Items listed in a dataset:
● ● ● ● ● ● ●

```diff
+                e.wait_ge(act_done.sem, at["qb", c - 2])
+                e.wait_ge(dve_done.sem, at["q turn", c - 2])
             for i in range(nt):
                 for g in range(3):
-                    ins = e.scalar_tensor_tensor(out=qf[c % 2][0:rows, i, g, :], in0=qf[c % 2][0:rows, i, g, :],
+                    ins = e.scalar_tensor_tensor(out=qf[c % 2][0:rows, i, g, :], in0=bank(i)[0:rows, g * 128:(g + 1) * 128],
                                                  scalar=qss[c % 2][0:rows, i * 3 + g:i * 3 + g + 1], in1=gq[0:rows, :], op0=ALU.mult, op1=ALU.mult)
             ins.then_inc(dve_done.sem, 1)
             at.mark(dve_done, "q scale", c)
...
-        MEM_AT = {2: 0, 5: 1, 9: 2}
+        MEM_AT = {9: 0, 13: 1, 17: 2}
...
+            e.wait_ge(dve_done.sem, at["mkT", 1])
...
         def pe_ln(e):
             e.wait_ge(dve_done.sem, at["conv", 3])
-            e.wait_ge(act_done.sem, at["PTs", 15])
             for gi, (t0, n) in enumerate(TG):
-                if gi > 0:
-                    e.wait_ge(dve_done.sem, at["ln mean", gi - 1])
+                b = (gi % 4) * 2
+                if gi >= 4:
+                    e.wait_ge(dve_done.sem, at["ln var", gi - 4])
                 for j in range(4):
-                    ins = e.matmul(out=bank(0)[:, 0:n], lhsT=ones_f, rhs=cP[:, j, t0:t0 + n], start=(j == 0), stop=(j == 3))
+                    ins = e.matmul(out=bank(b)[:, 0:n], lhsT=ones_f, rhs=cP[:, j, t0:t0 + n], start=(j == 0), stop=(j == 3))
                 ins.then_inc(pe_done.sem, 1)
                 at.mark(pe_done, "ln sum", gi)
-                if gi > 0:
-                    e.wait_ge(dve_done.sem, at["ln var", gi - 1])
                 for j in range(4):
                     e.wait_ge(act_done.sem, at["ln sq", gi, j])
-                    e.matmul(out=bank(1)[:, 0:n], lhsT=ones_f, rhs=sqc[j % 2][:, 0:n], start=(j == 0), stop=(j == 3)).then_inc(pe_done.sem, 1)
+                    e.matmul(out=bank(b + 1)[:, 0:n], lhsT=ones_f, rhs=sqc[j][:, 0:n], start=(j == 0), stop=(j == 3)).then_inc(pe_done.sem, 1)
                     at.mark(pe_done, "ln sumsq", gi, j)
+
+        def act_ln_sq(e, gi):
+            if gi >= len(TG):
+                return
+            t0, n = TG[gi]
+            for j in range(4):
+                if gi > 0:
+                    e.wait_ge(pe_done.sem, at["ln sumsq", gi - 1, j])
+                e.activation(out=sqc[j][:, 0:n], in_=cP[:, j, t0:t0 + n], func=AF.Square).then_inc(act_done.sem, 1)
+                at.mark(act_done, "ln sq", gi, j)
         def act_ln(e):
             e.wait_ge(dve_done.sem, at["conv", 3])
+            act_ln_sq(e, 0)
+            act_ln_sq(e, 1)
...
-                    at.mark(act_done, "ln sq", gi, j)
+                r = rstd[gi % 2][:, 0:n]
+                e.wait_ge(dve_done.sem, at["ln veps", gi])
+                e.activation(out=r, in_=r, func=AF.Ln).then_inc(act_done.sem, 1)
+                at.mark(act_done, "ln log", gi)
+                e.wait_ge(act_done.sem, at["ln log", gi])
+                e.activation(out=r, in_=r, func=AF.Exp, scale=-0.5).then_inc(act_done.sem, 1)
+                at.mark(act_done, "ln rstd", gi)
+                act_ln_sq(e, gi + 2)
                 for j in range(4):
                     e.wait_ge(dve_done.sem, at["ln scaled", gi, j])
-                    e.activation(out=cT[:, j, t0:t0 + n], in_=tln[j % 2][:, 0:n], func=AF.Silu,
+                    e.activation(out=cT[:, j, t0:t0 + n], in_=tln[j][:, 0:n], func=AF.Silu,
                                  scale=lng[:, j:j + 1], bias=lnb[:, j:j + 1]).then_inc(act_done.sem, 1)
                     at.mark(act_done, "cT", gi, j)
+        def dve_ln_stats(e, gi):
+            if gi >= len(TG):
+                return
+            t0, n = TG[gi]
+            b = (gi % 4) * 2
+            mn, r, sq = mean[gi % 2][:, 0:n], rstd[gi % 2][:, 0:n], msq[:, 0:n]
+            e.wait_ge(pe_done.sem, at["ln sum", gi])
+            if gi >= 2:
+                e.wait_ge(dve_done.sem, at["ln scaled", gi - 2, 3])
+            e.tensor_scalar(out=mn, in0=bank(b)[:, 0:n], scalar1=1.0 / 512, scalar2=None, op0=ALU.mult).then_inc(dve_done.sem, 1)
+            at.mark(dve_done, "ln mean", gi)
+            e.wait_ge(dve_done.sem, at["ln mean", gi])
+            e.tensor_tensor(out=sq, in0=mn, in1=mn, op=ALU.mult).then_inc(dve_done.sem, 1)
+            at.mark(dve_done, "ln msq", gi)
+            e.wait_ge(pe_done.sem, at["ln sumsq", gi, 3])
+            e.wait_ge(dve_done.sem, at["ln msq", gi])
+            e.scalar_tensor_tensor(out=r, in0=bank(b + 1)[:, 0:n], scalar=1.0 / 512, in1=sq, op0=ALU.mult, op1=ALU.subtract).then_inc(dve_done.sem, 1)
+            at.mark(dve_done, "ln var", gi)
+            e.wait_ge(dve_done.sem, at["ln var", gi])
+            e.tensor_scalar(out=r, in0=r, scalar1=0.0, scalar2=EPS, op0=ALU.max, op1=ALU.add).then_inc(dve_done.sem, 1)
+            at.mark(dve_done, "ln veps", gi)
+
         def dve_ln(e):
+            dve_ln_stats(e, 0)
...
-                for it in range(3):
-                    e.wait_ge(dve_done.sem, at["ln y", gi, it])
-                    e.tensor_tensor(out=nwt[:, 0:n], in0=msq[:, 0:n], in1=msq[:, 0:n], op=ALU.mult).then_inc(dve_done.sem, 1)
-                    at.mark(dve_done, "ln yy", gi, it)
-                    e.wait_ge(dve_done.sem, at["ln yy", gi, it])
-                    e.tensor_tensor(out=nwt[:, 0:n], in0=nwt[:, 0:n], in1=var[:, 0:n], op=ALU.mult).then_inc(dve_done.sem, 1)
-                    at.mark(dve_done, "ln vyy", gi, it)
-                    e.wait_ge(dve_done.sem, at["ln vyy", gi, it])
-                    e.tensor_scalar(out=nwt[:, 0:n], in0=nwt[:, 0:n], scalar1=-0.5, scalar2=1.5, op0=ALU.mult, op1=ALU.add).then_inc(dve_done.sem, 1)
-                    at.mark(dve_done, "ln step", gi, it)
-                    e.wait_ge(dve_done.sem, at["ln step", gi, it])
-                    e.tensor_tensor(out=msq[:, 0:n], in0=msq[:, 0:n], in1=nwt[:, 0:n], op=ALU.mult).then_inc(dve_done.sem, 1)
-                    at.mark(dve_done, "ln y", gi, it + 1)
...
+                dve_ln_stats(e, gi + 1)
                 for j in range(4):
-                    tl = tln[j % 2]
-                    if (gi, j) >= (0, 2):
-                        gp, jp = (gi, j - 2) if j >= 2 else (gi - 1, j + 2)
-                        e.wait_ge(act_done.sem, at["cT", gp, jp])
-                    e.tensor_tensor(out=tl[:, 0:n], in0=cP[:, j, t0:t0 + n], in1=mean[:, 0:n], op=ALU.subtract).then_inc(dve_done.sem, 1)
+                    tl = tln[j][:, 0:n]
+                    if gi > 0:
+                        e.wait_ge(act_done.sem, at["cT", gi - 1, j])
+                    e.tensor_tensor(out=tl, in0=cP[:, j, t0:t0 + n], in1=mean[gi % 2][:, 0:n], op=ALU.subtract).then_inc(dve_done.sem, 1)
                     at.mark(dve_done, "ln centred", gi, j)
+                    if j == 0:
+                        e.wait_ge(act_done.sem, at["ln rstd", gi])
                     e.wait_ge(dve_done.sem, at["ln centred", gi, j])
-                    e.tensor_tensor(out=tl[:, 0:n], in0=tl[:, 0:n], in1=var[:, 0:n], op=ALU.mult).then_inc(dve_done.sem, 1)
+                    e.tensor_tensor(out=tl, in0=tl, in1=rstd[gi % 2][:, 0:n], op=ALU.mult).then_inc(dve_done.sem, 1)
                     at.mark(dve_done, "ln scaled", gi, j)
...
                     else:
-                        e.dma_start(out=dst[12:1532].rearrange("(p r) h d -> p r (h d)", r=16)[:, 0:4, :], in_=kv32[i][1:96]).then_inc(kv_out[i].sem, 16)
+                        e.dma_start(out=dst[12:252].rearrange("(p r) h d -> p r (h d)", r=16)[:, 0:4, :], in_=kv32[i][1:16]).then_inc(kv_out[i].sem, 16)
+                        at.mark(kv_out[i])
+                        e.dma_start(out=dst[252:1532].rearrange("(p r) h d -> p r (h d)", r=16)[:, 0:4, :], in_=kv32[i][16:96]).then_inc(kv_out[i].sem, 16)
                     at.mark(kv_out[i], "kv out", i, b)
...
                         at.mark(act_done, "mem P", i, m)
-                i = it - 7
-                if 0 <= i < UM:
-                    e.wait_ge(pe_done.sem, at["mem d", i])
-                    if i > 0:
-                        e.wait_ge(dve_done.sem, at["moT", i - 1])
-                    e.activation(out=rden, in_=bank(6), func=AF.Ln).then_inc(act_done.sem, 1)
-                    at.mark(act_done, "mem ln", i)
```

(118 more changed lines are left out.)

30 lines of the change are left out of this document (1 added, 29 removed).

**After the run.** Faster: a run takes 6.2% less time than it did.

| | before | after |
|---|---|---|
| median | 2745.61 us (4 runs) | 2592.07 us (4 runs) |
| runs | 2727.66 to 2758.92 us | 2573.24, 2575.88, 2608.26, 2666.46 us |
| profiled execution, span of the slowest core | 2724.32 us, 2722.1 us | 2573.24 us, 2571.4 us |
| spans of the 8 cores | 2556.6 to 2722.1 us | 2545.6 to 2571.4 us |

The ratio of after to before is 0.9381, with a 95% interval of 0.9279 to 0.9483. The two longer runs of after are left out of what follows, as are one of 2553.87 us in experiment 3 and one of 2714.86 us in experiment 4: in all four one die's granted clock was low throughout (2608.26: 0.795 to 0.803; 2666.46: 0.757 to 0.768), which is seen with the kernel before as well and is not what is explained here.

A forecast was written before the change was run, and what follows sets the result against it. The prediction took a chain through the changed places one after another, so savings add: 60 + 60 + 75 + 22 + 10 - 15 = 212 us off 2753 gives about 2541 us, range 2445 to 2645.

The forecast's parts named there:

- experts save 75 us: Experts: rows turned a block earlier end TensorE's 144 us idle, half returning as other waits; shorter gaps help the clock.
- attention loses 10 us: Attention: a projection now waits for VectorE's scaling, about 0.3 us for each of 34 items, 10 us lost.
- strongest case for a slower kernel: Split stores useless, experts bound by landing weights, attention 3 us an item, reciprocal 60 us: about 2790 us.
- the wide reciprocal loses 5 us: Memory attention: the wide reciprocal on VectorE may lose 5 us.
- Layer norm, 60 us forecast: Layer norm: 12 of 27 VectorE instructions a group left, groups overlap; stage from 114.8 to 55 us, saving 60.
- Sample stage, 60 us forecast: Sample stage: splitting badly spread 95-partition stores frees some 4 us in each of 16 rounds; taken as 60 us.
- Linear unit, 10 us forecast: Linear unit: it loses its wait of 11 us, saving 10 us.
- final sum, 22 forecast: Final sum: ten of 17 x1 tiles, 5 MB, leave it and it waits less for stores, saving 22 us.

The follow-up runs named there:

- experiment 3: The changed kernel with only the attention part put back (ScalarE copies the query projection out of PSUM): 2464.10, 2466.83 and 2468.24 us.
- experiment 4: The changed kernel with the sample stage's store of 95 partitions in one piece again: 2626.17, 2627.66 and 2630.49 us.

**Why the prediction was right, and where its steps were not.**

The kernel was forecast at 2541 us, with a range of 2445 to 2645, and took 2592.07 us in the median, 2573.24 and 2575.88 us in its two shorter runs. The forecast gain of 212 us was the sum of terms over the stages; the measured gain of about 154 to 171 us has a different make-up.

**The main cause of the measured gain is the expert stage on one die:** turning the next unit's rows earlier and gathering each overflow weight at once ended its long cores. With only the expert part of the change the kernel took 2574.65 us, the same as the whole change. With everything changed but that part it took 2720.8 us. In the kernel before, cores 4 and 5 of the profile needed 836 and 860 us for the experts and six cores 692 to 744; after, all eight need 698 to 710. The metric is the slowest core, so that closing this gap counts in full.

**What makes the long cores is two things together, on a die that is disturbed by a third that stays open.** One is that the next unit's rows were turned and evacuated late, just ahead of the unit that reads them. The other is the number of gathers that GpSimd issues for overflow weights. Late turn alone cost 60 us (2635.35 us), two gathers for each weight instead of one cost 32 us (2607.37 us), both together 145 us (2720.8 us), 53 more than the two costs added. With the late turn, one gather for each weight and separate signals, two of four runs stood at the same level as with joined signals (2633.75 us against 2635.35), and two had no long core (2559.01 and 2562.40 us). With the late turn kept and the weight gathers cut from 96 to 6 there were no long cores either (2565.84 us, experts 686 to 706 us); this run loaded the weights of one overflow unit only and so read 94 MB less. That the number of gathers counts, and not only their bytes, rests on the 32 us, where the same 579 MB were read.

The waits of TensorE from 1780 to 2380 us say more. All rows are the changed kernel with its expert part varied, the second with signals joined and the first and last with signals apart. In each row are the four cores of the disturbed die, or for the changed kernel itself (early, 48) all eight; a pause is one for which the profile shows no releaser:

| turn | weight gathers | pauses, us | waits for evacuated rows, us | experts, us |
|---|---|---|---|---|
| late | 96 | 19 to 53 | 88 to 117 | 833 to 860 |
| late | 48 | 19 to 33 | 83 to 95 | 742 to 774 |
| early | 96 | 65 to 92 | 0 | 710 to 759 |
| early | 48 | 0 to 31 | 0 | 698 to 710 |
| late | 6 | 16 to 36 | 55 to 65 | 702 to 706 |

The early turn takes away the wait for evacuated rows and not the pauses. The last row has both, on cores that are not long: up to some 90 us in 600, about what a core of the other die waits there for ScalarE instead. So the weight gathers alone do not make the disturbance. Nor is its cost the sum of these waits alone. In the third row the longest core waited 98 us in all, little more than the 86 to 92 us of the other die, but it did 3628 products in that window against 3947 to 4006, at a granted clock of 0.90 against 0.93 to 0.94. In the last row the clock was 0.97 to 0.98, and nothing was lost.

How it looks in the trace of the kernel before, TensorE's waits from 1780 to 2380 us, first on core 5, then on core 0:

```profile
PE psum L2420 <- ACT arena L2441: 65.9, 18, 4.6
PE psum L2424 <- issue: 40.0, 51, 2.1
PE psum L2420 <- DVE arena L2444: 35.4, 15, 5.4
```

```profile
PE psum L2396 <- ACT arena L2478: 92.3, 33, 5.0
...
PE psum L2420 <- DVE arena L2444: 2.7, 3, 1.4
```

● ● ● ● ● ● ●

▶ **Work to complete**: Retype only this portion of the data above: the line containing "steps were not.**", the line containing "The kernel was", and all lines between them, exactly.

▶ **Expected output**:
**Why the prediction was right, and where its steps were not.**

The kernel was forecast at 2541 us, with a range of 2445 to 2645, and took 2592.07 us in the median, 2573.24 and 2575.88 us in its two shorter runs. The forecast gain of 212 us was the sum of terms over the stages; the measured gain of about 154 to 171 us has a different make-up.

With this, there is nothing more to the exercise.